Look through the listing below for the word "maskr" and copy every line where it occurs.

▼

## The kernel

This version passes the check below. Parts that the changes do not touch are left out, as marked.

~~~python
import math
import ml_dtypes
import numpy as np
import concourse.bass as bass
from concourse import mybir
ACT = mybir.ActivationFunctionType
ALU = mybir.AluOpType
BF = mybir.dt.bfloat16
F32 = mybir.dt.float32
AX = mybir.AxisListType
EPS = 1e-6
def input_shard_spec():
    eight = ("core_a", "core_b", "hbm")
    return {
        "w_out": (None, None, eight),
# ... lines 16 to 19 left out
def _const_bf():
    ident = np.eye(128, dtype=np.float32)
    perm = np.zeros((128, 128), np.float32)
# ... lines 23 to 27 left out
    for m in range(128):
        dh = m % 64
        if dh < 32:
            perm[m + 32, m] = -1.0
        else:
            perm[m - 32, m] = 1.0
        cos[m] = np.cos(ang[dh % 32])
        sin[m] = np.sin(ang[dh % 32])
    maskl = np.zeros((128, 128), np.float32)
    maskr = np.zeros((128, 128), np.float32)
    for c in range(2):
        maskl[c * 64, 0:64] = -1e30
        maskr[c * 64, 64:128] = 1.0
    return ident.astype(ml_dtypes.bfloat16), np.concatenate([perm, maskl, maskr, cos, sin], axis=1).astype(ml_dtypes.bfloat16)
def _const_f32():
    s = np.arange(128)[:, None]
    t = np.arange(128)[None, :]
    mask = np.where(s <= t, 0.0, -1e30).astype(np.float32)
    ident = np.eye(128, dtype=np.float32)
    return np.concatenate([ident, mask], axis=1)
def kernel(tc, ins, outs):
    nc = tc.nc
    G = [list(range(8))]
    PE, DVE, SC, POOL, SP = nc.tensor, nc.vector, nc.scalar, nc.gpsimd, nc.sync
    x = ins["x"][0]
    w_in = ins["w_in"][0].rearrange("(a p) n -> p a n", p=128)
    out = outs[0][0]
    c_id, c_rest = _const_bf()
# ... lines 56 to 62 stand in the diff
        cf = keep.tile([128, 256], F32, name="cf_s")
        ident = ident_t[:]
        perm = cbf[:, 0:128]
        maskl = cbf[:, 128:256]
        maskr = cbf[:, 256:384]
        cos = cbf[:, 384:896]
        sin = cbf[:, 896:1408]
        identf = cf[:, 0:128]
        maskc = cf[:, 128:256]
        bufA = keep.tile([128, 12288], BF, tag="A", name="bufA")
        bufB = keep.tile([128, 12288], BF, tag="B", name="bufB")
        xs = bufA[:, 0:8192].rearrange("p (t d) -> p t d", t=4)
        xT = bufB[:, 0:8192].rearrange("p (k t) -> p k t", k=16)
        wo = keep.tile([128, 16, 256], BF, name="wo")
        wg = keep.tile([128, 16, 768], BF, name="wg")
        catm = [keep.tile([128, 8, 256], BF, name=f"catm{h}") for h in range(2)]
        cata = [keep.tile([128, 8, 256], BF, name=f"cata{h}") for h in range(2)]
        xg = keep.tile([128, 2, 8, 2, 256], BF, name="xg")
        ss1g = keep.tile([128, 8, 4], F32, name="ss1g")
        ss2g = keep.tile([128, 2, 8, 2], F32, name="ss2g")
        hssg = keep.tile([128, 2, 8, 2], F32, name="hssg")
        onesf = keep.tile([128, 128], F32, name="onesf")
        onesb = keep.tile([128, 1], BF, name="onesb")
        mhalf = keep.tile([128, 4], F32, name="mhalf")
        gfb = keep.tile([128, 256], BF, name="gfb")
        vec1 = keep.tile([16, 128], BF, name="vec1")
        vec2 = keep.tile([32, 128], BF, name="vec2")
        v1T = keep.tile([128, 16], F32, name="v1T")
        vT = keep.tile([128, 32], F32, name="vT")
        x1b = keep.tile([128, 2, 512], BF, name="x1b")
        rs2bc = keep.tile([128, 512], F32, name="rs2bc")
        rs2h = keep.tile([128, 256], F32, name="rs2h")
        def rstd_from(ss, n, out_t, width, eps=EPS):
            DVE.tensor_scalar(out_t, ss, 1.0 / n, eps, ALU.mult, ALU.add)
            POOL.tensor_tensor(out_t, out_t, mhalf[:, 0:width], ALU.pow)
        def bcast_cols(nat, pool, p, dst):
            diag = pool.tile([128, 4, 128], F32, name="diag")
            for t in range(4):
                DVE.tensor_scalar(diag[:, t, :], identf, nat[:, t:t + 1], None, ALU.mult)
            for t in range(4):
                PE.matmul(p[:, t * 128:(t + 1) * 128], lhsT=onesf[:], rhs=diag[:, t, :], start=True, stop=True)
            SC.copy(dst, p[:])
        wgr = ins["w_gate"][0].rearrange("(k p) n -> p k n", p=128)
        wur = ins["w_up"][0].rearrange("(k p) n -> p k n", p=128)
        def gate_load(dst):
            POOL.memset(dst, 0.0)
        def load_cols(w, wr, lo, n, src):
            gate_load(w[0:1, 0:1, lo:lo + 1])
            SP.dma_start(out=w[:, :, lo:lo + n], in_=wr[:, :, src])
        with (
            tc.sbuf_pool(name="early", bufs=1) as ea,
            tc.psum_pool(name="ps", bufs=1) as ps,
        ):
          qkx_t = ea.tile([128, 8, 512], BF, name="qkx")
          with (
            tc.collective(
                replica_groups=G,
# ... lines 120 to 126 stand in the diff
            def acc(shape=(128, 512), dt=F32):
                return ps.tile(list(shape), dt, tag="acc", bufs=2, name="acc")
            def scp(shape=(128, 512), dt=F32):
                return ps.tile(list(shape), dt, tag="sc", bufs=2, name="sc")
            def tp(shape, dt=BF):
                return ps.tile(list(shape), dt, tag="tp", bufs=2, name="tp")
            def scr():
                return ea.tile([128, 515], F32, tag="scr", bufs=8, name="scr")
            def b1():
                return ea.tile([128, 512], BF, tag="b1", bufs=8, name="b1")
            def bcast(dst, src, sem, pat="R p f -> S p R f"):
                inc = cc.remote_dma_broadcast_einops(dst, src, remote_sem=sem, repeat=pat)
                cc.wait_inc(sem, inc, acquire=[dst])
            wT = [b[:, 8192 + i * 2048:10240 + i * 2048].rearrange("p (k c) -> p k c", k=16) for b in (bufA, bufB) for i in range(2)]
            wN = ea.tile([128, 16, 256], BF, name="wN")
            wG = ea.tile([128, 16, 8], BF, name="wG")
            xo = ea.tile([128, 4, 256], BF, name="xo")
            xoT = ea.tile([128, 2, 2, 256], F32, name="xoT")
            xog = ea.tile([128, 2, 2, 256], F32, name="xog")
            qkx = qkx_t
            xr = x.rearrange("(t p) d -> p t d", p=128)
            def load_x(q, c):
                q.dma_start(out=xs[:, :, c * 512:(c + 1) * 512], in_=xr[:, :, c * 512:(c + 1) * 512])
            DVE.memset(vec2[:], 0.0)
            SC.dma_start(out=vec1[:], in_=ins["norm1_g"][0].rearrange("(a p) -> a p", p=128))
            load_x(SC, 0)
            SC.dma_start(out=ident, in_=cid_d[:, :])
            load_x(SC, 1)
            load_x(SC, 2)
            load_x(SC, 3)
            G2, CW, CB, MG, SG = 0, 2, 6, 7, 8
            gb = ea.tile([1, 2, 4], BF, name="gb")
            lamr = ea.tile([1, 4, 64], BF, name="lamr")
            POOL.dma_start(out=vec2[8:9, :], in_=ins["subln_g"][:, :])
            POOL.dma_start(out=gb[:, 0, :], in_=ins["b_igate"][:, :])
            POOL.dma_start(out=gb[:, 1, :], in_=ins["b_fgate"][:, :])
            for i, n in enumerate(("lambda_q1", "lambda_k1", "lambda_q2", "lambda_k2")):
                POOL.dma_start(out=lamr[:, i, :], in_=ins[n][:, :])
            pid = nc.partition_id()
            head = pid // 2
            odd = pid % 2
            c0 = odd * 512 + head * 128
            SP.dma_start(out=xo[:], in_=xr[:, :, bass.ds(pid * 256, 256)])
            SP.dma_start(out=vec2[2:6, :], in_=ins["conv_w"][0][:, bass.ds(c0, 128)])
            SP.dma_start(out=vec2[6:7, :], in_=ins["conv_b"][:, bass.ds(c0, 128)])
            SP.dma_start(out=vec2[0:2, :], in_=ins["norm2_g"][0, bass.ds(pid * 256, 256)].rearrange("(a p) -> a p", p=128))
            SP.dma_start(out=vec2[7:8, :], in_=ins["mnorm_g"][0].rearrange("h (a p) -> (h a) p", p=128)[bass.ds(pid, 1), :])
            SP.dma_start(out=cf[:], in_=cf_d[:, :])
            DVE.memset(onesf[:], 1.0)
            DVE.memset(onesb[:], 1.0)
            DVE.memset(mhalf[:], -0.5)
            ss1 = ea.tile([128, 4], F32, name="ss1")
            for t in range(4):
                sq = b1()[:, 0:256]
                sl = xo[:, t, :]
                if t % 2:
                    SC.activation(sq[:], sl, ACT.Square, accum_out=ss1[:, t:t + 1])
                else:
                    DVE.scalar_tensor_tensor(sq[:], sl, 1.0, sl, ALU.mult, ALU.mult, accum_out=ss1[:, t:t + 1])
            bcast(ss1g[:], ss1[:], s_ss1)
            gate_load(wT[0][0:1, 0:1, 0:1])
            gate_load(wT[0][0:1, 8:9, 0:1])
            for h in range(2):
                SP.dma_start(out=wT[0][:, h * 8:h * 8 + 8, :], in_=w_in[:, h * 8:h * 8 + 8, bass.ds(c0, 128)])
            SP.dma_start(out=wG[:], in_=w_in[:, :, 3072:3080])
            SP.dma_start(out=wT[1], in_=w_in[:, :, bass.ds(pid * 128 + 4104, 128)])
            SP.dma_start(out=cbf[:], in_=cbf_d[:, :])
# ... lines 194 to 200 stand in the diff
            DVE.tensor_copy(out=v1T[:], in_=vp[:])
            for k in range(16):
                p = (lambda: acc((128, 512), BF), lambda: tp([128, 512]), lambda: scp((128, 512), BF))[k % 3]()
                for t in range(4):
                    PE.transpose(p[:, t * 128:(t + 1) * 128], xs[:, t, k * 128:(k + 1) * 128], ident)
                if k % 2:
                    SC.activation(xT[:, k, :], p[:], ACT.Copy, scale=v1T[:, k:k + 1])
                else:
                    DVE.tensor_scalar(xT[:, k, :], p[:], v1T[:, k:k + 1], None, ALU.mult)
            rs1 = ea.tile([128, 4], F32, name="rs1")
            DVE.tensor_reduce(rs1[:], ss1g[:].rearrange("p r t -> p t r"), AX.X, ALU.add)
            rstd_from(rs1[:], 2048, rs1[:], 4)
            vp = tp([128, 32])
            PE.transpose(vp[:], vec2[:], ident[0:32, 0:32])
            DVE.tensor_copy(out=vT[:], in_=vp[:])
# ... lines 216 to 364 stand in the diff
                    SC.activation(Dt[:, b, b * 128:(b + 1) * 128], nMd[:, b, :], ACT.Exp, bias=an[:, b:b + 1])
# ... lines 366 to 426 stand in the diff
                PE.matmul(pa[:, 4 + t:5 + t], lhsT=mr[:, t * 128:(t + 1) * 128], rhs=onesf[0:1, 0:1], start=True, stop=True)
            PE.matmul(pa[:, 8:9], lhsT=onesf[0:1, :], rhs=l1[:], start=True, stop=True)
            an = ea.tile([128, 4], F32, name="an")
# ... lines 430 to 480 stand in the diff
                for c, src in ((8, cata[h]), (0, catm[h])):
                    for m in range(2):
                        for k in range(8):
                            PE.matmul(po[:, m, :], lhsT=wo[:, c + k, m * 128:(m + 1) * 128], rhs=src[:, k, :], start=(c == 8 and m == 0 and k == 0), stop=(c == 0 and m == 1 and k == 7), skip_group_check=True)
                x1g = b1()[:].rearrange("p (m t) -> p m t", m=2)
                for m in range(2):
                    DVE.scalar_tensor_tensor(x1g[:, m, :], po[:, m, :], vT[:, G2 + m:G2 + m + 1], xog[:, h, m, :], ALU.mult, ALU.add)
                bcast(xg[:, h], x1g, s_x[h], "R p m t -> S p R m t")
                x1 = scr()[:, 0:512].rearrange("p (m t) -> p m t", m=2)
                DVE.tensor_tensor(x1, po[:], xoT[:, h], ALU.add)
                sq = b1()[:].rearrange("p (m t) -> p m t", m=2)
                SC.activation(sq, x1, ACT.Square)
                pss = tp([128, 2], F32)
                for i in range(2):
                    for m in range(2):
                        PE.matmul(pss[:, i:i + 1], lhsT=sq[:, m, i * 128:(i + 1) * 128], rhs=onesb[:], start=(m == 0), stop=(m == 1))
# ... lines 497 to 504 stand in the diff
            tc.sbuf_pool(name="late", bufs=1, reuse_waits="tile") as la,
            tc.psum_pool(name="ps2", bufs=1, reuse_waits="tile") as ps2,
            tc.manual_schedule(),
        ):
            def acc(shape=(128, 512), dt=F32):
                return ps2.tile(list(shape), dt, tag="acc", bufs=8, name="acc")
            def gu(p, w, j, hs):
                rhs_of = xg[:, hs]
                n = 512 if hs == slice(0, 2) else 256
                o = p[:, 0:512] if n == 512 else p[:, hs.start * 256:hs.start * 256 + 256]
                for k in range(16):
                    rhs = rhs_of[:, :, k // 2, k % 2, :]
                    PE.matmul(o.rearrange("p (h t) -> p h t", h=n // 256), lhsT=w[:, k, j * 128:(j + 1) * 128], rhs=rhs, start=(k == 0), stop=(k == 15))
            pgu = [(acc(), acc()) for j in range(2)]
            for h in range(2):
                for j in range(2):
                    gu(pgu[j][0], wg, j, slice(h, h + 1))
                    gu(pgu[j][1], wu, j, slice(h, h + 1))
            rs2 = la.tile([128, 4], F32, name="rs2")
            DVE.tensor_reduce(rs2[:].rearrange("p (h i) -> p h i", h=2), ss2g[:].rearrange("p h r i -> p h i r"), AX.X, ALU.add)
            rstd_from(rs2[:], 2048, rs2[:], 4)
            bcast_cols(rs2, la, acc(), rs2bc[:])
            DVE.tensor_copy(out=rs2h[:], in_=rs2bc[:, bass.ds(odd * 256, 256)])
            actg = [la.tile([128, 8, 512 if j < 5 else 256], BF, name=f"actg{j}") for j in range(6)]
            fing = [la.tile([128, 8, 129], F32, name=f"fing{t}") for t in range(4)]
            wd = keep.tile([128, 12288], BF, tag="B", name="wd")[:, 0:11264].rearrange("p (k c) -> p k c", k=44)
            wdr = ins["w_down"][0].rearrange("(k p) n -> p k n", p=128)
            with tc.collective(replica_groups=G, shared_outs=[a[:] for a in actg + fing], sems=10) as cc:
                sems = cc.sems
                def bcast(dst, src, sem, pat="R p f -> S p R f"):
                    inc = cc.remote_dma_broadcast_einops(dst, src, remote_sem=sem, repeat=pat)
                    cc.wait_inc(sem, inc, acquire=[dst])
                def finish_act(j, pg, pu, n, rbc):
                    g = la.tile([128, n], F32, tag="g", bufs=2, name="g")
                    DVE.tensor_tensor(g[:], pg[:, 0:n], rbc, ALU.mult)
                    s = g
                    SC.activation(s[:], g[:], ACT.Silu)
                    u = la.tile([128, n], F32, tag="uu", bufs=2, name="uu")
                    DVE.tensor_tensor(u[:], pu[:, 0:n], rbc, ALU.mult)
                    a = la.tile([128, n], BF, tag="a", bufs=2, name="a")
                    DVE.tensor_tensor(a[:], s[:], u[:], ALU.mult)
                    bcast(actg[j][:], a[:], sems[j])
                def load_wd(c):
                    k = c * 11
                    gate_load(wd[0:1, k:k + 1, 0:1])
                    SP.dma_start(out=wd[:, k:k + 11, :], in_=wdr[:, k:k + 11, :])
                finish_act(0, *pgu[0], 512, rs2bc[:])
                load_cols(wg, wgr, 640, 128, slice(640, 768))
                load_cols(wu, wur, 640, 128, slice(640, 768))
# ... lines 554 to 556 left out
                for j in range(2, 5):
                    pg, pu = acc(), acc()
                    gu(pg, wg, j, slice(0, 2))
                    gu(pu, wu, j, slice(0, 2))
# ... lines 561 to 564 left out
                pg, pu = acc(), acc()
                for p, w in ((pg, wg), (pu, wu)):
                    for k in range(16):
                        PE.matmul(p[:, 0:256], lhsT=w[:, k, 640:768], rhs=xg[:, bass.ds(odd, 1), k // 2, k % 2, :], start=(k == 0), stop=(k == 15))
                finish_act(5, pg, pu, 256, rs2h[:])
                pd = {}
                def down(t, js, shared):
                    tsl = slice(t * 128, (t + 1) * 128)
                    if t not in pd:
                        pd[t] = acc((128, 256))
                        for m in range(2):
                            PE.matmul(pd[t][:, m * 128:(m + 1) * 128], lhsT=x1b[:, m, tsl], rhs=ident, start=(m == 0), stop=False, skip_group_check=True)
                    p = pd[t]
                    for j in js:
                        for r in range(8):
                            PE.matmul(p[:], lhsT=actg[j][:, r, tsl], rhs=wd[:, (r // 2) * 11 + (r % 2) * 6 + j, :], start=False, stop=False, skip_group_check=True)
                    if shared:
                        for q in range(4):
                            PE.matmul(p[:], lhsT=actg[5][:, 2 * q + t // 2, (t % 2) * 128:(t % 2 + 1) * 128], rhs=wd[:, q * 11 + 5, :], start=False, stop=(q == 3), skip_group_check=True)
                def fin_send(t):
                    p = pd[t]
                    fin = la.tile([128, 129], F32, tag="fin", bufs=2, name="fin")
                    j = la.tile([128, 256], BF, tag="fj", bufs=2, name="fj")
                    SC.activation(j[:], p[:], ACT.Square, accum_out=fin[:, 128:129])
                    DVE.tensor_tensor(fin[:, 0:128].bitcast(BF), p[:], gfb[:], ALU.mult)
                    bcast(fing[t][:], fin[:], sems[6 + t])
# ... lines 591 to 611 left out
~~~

▲

» **Response to the exercise**
    maskr = np.zeros((128, 128), np.float32)
        maskr[c * 64, 64:128] = 1.0
    return ident.astype(ml_dtypes.bfloat16), np.concatenate([perm, maskl, maskr, cos, sin], axis=1).astype(ml_dtypes.bfloat16)
        maskr = cbf[:, 256:384]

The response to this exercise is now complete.